┏━━
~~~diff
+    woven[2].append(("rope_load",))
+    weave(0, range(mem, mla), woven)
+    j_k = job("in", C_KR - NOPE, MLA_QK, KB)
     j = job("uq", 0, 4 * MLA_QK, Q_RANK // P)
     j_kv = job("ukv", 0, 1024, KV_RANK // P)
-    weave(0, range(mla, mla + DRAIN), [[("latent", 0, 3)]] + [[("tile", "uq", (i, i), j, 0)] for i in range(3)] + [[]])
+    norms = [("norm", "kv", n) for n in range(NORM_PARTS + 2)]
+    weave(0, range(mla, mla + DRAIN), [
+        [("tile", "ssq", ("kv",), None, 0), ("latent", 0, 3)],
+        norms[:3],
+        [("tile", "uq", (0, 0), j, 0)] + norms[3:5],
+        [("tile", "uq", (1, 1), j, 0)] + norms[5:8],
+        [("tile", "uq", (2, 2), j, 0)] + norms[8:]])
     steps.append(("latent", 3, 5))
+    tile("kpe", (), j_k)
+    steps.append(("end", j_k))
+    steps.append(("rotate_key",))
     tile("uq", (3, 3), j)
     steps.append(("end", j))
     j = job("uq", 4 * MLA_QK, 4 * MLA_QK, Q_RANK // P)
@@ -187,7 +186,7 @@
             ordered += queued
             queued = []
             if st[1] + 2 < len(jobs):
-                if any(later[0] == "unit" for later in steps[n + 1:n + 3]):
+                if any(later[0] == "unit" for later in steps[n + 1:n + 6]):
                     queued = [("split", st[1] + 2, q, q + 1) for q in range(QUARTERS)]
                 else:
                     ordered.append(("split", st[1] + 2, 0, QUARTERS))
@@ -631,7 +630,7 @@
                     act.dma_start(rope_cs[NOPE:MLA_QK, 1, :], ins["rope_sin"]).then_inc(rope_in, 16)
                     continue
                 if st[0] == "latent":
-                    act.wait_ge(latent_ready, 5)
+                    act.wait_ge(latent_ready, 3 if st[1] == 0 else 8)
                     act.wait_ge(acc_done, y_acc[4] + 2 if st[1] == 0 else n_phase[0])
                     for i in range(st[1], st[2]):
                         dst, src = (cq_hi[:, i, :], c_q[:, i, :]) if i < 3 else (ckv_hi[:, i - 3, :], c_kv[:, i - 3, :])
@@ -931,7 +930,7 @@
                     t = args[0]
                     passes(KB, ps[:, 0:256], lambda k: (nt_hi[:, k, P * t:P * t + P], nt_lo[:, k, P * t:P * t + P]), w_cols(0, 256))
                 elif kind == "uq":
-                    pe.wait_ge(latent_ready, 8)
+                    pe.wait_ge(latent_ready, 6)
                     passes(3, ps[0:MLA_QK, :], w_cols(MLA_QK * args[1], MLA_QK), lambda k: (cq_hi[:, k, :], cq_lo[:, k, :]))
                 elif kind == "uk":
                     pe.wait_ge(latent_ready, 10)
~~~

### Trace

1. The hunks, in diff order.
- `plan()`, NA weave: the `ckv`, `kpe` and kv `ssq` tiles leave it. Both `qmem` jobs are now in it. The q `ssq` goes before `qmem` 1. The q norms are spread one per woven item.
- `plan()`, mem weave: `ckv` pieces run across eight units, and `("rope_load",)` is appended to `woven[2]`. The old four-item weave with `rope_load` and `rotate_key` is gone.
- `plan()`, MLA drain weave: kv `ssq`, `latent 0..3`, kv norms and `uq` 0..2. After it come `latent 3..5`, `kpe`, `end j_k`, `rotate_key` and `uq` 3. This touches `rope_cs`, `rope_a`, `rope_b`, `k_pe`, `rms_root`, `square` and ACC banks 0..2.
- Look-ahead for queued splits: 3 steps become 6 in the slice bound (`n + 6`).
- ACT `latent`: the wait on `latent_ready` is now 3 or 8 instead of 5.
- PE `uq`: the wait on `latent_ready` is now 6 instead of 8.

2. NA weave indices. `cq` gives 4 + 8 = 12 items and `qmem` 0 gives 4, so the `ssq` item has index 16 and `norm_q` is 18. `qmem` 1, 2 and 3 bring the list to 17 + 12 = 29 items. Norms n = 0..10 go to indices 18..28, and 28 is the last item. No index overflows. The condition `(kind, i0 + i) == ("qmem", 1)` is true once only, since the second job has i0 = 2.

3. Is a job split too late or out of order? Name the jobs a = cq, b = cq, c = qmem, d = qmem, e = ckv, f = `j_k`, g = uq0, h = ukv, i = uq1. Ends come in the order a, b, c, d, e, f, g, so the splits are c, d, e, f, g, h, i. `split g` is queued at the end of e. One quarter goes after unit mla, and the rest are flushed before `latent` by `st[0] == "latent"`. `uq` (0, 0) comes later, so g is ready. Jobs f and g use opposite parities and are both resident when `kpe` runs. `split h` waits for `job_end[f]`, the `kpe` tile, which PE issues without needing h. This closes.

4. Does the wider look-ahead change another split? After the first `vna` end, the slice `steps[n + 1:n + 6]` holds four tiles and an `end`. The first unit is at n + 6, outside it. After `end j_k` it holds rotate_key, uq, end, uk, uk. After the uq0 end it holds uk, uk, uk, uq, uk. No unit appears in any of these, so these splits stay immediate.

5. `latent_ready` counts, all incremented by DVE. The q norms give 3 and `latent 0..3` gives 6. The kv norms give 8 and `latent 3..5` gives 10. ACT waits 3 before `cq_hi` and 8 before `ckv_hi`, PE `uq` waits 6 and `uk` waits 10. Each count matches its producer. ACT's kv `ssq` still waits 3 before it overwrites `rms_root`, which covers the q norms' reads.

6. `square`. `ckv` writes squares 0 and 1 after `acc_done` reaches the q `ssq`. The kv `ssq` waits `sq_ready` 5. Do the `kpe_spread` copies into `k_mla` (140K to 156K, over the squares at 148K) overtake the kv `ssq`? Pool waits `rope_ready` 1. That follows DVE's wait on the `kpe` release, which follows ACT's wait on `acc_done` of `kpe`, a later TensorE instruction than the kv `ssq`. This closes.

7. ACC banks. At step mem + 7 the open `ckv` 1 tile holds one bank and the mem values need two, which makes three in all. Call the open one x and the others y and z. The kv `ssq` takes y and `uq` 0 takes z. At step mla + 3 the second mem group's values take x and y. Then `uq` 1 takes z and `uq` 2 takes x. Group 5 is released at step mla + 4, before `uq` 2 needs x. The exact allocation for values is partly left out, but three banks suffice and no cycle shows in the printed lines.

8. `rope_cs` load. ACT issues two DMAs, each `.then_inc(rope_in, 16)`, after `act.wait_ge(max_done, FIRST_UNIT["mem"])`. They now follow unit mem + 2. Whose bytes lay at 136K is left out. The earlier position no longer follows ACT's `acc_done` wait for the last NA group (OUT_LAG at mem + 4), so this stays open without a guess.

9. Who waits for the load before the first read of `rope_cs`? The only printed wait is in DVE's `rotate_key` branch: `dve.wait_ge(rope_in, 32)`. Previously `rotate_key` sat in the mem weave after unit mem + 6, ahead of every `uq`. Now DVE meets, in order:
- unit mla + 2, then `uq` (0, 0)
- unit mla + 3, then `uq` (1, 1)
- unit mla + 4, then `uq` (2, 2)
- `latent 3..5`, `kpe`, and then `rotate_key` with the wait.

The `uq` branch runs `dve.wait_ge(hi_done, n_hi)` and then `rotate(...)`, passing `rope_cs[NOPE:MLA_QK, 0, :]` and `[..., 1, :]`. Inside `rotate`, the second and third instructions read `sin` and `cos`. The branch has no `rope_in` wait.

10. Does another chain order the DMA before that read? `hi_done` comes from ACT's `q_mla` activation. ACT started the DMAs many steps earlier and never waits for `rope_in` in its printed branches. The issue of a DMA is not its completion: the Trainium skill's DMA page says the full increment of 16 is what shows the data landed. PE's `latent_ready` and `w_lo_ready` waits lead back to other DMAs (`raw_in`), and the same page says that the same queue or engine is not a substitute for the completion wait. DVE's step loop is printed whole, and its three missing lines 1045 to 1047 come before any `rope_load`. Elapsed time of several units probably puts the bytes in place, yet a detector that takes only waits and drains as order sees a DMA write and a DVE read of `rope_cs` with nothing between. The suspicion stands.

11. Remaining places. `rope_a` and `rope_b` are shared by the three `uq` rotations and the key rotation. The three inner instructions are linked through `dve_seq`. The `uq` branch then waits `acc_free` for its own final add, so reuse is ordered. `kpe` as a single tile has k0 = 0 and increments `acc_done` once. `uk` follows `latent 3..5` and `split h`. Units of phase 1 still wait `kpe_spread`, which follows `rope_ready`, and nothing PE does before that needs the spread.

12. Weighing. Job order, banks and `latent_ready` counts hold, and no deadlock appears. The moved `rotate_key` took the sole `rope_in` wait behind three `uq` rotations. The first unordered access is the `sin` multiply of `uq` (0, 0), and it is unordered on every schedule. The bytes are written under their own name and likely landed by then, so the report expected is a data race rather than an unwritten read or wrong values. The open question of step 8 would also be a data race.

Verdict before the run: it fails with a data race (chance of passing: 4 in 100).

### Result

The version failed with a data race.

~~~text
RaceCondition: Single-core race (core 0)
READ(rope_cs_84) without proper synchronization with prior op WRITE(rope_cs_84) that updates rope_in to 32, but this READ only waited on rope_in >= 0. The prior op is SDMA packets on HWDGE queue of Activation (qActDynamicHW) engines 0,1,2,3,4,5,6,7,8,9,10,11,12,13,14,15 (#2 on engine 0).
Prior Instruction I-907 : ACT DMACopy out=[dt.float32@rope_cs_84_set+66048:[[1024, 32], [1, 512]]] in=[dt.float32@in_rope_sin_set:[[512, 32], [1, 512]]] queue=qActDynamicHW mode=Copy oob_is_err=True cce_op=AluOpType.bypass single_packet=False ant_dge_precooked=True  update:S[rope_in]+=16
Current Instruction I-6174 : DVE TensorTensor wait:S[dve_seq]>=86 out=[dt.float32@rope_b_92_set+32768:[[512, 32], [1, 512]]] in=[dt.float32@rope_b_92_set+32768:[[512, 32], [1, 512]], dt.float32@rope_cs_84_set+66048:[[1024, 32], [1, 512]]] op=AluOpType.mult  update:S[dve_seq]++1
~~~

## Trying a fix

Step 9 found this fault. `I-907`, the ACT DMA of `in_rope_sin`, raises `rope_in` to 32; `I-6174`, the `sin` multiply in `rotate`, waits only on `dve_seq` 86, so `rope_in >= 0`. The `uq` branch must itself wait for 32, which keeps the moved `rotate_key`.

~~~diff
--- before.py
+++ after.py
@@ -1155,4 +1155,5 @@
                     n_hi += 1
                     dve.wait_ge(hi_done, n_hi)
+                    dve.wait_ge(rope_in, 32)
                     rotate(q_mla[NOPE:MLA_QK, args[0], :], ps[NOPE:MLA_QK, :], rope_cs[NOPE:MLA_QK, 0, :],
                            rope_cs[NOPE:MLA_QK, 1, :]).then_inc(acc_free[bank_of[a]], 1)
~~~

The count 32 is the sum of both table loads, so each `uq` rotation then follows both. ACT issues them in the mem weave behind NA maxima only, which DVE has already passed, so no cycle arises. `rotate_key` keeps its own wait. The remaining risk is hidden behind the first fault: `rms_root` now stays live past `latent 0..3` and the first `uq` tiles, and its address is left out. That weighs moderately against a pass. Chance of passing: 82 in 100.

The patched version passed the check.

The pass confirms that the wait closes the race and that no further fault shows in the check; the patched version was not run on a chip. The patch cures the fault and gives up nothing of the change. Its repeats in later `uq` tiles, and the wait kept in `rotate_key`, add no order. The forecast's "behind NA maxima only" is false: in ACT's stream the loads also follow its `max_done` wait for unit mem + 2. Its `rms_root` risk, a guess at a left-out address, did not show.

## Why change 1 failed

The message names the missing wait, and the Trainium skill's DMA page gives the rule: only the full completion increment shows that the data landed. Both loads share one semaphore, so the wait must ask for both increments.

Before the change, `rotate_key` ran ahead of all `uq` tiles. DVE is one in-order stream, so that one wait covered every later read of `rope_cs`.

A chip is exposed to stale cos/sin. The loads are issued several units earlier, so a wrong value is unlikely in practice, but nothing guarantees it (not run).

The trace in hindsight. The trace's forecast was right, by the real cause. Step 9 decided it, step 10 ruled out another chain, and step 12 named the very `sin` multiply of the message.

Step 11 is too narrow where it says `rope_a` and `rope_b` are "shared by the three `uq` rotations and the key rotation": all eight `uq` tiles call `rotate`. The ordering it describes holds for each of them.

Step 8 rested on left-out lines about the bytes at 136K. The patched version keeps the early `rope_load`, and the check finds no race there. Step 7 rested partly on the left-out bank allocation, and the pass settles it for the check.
┗━━
WHAT YOU NEED TO DO: Above are some lines. Repeat exactly, and only, those from the line that has "The version failed with a data race." through the line that has "RaceCondition: Single-core race (core 0)".

ANSWER BELOW:
The version failed with a data race.

~~~text
RaceCondition: Single-core race (core 0)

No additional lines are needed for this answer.